_Data in this exercise_.
==============================
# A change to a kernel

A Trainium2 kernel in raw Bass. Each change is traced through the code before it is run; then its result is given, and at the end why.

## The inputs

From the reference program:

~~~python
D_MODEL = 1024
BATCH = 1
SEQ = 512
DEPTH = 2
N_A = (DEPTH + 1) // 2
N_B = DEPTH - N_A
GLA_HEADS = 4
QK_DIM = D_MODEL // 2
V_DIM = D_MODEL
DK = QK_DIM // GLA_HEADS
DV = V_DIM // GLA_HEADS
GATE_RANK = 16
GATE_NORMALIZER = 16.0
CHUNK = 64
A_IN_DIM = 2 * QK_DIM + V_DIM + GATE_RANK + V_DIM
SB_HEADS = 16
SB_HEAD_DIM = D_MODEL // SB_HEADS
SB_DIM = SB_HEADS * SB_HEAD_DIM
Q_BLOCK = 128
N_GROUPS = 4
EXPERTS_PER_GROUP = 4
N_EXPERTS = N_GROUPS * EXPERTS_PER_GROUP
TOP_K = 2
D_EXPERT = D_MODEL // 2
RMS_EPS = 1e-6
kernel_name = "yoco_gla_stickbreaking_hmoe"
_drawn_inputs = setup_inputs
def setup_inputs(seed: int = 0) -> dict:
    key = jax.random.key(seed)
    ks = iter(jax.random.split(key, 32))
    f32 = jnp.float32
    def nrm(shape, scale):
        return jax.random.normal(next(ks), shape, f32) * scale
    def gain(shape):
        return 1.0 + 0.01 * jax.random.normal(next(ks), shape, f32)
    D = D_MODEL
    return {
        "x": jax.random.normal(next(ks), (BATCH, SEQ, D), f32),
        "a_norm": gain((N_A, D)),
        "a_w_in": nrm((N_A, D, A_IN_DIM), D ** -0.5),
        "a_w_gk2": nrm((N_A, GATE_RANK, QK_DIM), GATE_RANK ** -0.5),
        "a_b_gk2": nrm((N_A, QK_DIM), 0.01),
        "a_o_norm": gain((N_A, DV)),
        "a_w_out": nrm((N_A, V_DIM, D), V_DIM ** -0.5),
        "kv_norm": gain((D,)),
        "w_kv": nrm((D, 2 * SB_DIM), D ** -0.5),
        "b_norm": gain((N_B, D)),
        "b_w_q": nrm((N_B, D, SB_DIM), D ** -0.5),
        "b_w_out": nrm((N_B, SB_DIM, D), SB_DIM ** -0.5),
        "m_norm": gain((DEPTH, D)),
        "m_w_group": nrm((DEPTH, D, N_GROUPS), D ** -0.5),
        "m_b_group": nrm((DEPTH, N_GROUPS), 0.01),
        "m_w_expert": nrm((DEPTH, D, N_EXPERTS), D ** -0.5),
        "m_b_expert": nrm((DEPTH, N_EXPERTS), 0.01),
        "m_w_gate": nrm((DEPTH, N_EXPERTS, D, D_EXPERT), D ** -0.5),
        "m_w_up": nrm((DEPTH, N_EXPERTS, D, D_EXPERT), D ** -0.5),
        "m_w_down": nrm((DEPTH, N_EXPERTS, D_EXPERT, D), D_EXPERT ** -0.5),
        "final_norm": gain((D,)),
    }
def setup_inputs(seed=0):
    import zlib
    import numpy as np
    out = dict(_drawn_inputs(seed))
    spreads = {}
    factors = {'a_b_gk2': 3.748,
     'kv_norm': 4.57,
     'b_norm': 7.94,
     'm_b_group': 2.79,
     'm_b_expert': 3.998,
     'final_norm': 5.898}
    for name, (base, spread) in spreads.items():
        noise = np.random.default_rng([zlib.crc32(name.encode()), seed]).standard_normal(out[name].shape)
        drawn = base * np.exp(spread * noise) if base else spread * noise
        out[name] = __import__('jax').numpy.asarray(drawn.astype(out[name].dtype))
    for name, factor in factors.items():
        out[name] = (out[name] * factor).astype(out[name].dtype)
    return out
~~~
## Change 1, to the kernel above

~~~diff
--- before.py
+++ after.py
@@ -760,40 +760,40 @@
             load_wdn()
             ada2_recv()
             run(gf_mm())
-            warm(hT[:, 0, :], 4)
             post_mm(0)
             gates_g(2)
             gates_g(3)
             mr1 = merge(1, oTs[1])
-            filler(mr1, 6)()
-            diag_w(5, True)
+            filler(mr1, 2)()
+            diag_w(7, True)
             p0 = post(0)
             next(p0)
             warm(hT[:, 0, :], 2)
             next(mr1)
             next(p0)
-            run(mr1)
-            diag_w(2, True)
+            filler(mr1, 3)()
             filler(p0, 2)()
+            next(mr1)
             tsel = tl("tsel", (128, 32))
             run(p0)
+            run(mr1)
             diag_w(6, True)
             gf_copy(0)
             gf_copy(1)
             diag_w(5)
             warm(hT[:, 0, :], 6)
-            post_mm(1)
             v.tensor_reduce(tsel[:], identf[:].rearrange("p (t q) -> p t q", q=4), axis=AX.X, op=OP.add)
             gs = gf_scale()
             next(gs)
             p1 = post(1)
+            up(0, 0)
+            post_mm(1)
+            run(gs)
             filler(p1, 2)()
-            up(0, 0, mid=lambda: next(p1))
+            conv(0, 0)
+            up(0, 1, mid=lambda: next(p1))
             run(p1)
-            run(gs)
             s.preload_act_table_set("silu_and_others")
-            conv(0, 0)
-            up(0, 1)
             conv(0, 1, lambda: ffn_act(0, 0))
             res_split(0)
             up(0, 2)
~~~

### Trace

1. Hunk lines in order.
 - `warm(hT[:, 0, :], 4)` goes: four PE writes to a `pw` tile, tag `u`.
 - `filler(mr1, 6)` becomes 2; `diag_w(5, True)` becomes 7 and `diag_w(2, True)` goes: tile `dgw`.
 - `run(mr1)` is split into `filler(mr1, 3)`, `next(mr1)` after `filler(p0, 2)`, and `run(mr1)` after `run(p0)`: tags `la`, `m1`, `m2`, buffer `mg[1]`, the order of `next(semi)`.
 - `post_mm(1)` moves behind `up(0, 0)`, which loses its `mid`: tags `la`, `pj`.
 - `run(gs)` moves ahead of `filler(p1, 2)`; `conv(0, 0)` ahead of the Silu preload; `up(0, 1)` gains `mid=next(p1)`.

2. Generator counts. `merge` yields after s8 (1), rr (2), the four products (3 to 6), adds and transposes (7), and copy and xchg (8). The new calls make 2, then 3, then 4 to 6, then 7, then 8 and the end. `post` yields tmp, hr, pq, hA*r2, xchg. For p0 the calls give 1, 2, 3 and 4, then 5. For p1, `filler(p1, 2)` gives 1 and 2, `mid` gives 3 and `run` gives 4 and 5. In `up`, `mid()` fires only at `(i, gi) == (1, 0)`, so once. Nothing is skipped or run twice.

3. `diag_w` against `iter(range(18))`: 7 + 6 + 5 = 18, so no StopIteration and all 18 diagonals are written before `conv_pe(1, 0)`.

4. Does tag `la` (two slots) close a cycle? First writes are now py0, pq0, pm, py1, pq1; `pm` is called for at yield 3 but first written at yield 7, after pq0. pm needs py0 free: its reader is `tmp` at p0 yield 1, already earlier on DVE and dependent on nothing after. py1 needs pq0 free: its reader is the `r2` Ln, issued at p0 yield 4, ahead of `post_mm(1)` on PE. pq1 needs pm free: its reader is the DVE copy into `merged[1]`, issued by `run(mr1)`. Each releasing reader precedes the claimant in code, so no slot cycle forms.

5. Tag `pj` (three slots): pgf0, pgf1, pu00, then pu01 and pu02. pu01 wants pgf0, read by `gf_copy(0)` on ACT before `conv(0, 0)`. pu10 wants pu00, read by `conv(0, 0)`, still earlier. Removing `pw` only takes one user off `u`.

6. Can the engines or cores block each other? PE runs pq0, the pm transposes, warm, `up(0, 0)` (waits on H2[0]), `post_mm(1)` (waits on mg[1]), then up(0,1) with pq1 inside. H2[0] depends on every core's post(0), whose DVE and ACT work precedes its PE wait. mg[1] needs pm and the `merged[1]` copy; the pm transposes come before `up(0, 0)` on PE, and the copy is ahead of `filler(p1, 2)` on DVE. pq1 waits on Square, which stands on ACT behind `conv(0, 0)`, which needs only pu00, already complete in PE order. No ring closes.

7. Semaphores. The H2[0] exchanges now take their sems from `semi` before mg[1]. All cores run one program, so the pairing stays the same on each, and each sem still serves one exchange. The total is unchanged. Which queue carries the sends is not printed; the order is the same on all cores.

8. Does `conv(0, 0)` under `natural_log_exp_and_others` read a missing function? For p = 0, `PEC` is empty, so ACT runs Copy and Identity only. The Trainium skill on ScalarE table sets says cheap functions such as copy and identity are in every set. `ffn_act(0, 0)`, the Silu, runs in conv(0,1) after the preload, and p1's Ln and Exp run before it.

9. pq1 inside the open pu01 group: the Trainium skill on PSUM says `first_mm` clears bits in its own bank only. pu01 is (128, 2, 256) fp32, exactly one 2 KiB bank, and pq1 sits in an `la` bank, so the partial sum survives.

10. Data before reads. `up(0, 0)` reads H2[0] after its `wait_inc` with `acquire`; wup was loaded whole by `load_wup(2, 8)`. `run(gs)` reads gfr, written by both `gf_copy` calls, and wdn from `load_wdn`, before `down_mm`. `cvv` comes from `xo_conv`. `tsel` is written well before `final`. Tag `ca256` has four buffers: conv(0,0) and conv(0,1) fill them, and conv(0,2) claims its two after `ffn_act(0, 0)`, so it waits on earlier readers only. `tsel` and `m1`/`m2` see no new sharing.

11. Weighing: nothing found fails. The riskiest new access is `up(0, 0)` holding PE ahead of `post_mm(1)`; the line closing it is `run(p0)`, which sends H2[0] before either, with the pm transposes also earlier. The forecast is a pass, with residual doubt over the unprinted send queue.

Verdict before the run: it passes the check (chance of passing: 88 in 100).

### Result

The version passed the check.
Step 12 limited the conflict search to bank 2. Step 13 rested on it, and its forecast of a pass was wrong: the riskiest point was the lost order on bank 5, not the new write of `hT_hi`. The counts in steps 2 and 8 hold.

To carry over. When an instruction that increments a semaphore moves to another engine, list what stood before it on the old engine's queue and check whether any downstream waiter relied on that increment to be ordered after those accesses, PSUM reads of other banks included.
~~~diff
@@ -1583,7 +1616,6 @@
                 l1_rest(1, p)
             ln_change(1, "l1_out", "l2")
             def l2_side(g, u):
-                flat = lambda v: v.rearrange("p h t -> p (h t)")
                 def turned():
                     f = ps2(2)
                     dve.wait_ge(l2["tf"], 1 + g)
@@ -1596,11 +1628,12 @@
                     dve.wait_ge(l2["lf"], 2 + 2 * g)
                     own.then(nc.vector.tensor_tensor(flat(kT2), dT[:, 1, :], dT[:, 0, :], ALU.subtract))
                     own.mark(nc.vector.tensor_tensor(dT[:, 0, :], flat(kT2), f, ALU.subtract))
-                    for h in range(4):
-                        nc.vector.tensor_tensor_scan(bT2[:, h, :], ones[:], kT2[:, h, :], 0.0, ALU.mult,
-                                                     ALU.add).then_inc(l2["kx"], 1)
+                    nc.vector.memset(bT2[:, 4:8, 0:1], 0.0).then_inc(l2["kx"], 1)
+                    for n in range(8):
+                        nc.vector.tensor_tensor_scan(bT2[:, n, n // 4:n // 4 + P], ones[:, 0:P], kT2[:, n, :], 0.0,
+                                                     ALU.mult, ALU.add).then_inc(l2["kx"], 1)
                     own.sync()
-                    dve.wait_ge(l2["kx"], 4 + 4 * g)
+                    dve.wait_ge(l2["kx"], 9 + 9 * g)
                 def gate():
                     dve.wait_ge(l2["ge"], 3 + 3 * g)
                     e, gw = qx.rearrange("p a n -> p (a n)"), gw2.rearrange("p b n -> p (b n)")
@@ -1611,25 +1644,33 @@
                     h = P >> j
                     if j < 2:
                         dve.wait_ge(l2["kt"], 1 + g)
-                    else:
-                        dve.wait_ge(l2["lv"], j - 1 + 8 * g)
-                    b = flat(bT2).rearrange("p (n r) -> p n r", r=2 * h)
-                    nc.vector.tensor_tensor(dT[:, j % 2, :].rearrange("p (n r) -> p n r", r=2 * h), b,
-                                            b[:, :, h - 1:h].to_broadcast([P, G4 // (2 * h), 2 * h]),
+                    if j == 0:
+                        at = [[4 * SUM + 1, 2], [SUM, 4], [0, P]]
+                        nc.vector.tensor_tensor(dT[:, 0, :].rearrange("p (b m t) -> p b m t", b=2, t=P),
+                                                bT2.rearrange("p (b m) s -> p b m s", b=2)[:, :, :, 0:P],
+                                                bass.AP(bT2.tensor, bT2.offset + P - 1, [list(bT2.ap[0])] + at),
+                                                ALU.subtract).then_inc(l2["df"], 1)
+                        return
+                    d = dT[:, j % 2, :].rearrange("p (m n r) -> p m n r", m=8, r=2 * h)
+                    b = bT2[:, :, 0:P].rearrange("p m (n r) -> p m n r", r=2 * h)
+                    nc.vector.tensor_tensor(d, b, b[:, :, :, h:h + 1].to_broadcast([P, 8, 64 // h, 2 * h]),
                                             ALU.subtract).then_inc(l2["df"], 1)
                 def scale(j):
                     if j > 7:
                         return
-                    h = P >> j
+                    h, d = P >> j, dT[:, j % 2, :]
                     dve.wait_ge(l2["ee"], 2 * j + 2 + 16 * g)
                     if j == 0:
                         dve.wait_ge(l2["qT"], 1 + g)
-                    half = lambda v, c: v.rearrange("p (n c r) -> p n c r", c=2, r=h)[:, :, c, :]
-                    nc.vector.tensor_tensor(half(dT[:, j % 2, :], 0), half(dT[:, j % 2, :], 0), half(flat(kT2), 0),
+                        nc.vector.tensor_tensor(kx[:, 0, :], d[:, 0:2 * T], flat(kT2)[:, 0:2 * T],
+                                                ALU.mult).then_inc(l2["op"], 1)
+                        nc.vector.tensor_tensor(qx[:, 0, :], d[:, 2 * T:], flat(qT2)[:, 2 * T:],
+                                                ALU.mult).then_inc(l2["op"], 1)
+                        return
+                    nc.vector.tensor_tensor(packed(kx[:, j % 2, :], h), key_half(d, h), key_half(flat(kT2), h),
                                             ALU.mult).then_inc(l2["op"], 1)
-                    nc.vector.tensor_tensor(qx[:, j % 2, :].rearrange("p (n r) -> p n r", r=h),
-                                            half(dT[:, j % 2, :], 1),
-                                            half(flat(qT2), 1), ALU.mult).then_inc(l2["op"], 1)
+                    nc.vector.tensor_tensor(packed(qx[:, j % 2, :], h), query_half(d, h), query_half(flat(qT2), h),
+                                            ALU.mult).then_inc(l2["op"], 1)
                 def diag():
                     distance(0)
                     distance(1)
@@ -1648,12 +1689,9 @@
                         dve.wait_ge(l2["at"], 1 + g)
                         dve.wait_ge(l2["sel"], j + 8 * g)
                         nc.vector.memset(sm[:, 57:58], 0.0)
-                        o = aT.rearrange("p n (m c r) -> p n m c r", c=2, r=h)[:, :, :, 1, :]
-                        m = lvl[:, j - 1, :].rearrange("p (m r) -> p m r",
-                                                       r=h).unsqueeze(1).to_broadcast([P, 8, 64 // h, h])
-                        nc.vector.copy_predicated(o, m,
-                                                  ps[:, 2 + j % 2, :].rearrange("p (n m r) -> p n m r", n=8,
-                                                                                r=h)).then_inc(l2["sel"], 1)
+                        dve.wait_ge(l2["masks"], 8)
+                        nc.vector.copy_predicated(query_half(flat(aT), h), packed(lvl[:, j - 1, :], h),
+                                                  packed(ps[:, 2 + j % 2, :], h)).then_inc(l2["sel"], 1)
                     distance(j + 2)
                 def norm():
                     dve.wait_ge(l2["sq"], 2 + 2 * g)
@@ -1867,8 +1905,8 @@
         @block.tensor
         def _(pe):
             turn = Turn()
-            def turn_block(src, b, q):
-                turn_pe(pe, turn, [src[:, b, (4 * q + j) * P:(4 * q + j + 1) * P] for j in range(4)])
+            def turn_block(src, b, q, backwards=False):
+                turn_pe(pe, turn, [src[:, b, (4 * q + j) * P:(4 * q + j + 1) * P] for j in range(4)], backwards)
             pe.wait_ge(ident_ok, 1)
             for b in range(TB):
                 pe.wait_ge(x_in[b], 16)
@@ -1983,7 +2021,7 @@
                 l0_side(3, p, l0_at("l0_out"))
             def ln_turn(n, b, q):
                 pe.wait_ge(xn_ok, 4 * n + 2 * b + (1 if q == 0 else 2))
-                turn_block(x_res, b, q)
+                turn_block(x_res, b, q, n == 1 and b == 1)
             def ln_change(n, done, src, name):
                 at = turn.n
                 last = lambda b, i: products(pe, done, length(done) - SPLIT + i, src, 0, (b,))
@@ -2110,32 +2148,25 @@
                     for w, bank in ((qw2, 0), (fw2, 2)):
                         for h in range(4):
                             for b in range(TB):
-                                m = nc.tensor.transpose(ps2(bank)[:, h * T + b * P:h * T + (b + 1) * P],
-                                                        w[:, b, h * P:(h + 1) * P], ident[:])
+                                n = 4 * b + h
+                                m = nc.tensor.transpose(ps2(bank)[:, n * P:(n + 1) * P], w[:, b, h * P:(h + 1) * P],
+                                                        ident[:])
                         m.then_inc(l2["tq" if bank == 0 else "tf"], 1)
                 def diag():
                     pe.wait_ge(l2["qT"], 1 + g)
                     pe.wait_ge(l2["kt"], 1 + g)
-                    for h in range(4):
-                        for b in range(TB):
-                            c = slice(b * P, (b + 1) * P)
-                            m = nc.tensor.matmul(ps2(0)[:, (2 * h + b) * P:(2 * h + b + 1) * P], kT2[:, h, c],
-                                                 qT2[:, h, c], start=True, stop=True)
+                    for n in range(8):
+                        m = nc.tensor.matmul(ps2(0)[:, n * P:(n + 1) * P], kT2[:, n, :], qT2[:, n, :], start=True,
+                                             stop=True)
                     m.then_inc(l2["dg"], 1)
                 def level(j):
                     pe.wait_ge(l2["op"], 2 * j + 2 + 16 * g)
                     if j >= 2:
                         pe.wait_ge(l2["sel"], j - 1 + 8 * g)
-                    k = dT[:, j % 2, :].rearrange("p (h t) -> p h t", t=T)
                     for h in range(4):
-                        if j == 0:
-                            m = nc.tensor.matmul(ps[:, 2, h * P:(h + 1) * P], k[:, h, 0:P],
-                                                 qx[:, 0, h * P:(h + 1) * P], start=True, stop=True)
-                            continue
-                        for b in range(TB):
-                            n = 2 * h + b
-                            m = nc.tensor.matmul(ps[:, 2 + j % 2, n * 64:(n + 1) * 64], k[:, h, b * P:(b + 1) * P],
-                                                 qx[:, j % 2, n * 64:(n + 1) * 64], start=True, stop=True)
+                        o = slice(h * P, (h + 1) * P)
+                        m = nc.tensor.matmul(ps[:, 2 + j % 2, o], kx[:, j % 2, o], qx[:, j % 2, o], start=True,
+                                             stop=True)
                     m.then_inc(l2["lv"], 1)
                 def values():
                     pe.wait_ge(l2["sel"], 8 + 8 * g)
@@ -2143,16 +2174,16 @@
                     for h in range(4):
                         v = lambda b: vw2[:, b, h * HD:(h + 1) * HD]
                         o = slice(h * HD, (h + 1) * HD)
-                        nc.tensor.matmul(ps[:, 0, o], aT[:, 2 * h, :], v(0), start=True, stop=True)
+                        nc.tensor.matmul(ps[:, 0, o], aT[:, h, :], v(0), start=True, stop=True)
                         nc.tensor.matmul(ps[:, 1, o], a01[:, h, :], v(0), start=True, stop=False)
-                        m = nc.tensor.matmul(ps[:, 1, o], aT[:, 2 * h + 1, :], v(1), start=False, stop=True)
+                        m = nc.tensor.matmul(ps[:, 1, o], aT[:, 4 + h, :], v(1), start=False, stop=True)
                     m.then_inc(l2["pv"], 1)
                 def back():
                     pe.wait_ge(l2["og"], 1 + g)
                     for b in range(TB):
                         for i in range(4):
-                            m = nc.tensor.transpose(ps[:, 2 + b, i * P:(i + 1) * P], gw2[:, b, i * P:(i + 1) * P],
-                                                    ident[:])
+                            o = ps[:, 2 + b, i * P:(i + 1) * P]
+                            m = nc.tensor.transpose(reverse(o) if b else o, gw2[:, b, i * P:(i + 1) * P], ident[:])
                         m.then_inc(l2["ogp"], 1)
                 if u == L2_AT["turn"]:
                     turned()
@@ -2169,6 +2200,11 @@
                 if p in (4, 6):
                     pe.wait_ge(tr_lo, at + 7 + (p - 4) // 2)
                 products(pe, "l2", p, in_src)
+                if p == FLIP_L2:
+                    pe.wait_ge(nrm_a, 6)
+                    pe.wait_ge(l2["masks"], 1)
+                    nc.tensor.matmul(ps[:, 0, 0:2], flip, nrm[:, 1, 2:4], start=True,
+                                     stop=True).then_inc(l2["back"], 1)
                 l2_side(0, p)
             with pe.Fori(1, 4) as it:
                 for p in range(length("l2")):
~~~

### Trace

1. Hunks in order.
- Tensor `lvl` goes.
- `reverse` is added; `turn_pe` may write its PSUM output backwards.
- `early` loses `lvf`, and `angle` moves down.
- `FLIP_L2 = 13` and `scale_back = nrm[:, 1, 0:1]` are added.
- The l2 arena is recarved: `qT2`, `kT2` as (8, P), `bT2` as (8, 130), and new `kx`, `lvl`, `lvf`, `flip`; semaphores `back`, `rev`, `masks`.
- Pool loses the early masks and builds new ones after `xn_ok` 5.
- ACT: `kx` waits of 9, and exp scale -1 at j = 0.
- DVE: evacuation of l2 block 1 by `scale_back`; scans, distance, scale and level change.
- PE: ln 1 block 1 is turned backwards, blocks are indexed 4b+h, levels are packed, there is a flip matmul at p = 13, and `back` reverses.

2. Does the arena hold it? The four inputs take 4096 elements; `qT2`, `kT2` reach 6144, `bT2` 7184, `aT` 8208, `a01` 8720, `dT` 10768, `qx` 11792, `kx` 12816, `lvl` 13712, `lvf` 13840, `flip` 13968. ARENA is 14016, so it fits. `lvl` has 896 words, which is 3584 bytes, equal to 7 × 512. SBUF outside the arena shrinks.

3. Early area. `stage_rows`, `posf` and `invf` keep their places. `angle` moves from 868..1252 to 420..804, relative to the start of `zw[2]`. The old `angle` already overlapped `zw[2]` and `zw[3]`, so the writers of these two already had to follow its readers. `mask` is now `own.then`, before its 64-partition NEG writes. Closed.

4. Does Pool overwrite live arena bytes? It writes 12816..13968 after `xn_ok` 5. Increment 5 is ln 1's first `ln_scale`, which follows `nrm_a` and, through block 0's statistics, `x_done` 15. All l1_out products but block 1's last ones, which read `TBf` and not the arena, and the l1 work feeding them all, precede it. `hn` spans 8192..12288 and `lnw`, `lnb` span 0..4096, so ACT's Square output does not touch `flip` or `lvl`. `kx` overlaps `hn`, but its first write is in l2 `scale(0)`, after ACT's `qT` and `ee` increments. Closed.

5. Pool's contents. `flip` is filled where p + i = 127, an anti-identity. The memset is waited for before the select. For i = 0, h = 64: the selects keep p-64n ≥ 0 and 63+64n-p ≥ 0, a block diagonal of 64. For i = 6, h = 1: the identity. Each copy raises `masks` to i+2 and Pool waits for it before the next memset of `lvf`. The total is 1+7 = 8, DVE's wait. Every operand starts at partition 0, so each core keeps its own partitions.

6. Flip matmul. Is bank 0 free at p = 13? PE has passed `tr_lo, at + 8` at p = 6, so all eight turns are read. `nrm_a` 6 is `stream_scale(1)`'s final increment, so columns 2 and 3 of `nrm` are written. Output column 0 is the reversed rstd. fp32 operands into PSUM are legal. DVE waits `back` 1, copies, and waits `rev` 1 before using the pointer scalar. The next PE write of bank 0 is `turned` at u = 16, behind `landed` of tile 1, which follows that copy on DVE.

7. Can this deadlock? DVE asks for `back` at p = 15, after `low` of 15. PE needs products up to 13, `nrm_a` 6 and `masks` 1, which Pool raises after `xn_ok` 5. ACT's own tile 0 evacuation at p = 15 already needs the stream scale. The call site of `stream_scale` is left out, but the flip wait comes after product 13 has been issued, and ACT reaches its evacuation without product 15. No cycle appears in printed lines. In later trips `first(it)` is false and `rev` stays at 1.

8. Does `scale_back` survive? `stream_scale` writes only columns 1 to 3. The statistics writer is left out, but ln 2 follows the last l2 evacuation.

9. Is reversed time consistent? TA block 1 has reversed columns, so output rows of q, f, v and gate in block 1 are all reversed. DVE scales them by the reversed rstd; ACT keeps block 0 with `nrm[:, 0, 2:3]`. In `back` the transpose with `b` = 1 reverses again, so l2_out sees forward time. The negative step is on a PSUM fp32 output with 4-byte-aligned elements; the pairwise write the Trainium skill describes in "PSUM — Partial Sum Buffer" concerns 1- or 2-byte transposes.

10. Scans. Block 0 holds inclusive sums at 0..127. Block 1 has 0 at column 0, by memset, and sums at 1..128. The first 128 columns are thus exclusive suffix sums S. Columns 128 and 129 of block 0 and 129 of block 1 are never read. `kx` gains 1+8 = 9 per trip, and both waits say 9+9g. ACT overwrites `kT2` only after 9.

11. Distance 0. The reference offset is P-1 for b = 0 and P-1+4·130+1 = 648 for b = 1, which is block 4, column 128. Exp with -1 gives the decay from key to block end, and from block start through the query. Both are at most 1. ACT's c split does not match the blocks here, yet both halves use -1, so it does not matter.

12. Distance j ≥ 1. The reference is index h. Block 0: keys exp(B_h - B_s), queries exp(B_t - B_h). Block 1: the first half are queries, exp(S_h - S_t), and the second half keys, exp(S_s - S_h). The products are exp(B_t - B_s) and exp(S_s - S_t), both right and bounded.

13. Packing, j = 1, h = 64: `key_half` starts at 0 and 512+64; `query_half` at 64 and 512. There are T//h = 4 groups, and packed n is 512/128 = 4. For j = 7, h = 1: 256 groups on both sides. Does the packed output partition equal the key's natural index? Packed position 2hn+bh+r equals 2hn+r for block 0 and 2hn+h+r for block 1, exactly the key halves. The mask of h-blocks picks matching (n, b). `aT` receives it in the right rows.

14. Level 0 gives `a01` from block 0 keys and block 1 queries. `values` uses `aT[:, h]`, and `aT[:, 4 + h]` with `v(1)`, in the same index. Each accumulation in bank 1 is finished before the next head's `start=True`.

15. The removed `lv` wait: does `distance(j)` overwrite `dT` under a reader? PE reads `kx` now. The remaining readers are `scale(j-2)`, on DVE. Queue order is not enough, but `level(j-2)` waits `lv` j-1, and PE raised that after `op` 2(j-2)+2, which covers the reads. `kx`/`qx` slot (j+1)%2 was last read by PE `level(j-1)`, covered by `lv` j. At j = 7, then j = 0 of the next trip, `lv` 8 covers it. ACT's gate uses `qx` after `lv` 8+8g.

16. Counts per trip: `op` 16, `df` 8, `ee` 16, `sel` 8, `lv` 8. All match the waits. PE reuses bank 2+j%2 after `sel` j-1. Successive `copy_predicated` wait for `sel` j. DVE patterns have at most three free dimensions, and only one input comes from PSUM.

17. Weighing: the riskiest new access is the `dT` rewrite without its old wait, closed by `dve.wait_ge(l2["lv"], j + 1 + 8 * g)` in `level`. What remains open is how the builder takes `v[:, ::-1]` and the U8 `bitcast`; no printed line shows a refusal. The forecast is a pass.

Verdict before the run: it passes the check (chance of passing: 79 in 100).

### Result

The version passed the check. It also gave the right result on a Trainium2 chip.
==============================
_What to do_.
Respond with a single number, namely how many lines of the entries contain the word "added".

_Completed task_.
2